### [HOW TO COMPLETE THIS TASK]
Some of the lines below need repeating. Reproduce exactly those between the lines holding "- f=4 waits" and "have ended. Closed.", inclusive.

Stored records:
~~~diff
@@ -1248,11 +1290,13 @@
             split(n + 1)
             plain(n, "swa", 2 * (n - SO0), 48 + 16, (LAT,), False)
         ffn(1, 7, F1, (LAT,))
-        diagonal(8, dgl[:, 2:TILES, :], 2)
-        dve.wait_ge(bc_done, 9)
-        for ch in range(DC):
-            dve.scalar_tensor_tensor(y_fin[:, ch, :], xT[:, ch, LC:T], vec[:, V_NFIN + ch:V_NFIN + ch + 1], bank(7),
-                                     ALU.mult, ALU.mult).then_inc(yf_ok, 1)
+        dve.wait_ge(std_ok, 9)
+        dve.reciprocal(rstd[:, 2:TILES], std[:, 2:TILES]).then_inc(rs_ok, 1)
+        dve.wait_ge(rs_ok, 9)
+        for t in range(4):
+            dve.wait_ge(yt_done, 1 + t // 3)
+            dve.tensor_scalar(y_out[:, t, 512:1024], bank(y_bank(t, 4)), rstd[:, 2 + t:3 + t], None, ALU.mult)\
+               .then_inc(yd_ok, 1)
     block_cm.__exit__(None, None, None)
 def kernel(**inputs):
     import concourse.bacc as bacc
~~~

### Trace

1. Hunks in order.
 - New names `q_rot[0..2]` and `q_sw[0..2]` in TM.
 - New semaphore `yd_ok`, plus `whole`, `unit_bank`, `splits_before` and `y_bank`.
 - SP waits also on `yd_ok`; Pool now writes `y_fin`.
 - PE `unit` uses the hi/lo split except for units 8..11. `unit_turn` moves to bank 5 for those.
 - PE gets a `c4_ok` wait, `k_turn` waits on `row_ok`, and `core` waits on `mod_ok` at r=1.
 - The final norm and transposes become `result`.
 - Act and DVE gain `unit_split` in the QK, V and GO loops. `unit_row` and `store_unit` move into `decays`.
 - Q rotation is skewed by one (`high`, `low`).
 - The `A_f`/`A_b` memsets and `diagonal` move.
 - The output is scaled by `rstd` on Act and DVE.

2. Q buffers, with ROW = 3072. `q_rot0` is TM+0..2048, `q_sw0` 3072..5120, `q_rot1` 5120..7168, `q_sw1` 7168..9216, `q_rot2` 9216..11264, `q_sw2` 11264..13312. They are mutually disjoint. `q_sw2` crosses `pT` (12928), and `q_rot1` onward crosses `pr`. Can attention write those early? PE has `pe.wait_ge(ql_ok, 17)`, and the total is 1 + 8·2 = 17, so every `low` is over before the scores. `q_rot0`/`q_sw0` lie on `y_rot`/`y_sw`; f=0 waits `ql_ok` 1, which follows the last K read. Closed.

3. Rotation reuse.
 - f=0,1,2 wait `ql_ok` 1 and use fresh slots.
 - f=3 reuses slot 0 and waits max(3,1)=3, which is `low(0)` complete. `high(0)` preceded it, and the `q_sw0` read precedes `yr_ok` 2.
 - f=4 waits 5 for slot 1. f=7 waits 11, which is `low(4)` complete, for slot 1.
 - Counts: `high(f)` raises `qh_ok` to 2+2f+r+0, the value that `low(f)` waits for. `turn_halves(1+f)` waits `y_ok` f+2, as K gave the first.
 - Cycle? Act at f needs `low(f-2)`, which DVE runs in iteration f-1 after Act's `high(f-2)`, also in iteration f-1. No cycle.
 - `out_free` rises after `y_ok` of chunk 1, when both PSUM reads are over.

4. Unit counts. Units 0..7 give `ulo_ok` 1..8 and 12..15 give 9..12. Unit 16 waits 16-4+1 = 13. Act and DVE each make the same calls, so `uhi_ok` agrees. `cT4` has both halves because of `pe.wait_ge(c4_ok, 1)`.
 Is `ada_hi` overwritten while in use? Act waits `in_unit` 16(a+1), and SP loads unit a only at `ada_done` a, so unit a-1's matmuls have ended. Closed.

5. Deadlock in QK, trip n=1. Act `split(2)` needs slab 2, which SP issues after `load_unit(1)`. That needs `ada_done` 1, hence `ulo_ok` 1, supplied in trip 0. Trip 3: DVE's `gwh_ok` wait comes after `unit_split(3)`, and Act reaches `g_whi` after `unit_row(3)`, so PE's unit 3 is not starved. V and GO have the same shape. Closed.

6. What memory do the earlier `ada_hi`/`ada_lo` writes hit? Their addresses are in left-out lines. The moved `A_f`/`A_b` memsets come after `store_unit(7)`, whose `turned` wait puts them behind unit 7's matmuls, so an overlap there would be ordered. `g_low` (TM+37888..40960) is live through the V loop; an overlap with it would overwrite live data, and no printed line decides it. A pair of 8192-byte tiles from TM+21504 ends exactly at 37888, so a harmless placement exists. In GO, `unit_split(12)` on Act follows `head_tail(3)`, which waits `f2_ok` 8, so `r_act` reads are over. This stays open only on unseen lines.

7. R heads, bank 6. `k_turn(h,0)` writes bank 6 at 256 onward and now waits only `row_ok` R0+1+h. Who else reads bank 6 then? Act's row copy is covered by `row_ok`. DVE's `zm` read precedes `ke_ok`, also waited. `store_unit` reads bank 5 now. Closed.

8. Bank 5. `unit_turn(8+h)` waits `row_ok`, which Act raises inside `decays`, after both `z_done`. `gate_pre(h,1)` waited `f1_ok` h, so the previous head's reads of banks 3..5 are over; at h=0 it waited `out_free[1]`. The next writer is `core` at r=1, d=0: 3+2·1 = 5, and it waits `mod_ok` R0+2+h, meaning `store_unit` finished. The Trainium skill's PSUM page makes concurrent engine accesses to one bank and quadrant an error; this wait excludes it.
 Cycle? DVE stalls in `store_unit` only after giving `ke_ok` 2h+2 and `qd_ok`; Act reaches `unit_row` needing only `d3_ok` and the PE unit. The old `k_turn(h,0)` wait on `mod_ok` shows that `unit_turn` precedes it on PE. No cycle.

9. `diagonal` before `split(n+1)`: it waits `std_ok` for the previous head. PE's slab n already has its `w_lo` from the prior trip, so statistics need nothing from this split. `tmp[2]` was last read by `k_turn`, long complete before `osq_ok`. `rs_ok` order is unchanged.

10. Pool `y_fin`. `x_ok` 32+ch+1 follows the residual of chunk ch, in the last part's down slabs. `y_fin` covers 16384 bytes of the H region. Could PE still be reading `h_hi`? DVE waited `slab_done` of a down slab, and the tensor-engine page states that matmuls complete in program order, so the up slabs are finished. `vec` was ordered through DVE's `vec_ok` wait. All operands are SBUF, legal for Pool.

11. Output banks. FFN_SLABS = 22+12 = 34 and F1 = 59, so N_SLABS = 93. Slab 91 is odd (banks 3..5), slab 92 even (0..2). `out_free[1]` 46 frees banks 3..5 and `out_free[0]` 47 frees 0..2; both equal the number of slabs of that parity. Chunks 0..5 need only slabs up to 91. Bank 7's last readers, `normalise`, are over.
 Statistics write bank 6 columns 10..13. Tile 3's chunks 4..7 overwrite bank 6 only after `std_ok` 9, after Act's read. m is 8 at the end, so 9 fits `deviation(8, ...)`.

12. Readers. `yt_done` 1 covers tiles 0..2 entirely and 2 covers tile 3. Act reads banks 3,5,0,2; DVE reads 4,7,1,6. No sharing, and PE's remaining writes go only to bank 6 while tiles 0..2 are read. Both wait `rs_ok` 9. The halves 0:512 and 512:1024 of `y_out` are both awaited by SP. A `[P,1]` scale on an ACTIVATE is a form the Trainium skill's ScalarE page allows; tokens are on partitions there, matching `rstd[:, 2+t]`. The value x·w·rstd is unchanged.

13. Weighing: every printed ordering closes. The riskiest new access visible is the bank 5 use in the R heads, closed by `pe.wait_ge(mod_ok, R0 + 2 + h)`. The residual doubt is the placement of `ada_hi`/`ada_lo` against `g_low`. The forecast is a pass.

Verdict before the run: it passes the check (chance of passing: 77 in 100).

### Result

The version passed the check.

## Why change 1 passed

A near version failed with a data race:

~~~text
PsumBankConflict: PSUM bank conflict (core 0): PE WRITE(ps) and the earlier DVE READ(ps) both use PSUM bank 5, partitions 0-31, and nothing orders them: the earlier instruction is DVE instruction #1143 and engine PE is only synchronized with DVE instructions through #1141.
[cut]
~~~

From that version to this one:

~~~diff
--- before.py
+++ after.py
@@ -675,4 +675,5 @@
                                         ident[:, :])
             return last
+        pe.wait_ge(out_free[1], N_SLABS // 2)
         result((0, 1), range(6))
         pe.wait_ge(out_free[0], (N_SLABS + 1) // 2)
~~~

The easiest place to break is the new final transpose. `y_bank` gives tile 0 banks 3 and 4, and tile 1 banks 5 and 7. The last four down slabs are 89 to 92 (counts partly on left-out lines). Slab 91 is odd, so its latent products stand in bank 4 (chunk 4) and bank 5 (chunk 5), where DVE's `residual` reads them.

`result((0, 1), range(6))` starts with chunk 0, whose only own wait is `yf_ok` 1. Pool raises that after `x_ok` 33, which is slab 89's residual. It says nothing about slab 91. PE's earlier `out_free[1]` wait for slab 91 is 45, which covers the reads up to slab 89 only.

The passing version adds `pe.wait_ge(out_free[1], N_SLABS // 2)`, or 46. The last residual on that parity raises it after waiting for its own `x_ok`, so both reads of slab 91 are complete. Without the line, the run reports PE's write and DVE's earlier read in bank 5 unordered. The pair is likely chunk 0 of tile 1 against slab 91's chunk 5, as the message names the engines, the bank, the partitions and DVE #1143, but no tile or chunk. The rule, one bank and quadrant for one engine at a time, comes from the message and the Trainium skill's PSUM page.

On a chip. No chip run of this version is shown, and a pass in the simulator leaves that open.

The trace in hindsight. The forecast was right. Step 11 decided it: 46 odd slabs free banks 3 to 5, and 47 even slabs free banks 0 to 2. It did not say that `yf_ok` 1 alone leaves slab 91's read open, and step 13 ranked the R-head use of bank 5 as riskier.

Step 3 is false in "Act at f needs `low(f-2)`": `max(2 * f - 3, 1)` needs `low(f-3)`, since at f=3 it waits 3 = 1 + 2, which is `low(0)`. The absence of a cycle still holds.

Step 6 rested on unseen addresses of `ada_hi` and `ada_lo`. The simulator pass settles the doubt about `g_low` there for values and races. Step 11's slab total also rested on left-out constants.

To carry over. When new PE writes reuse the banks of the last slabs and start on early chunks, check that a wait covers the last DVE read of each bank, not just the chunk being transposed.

### [EXPECTED ANSWER]
 - f=4 waits 5 for slot 1. f=7 waits 11, which is `low(4)` complete, for slot 1.
 - Counts: `high(f)` raises `qh_ok` to 2+2f+r+0, the value that `low(f)` waits for. `turn_halves(1+f)` waits `y_ok` f+2, as K gave the first.
 - Cycle? Act at f needs `low(f-2)`, which DVE runs in iteration f-1 after Act's `high(f-2)`, also in iteration f-1. No cycle.
 - `out_free` rises after `y_ok` of chunk 1, when both PSUM reads are over.

4. Unit counts. Units 0..7 give `ulo_ok` 1..8 and 12..15 give 9..12. Unit 16 waits 16-4+1 = 13. Act and DVE each make the same calls, so `uhi_ok` agrees. `cT4` has both halves because of `pe.wait_ge(c4_ok, 1)`.
 Is `ada_hi` overwritten while in use? Act waits `in_unit` 16(a+1), and SP loads unit a only at `ada_done` a, so unit a-1's matmuls have ended. Closed.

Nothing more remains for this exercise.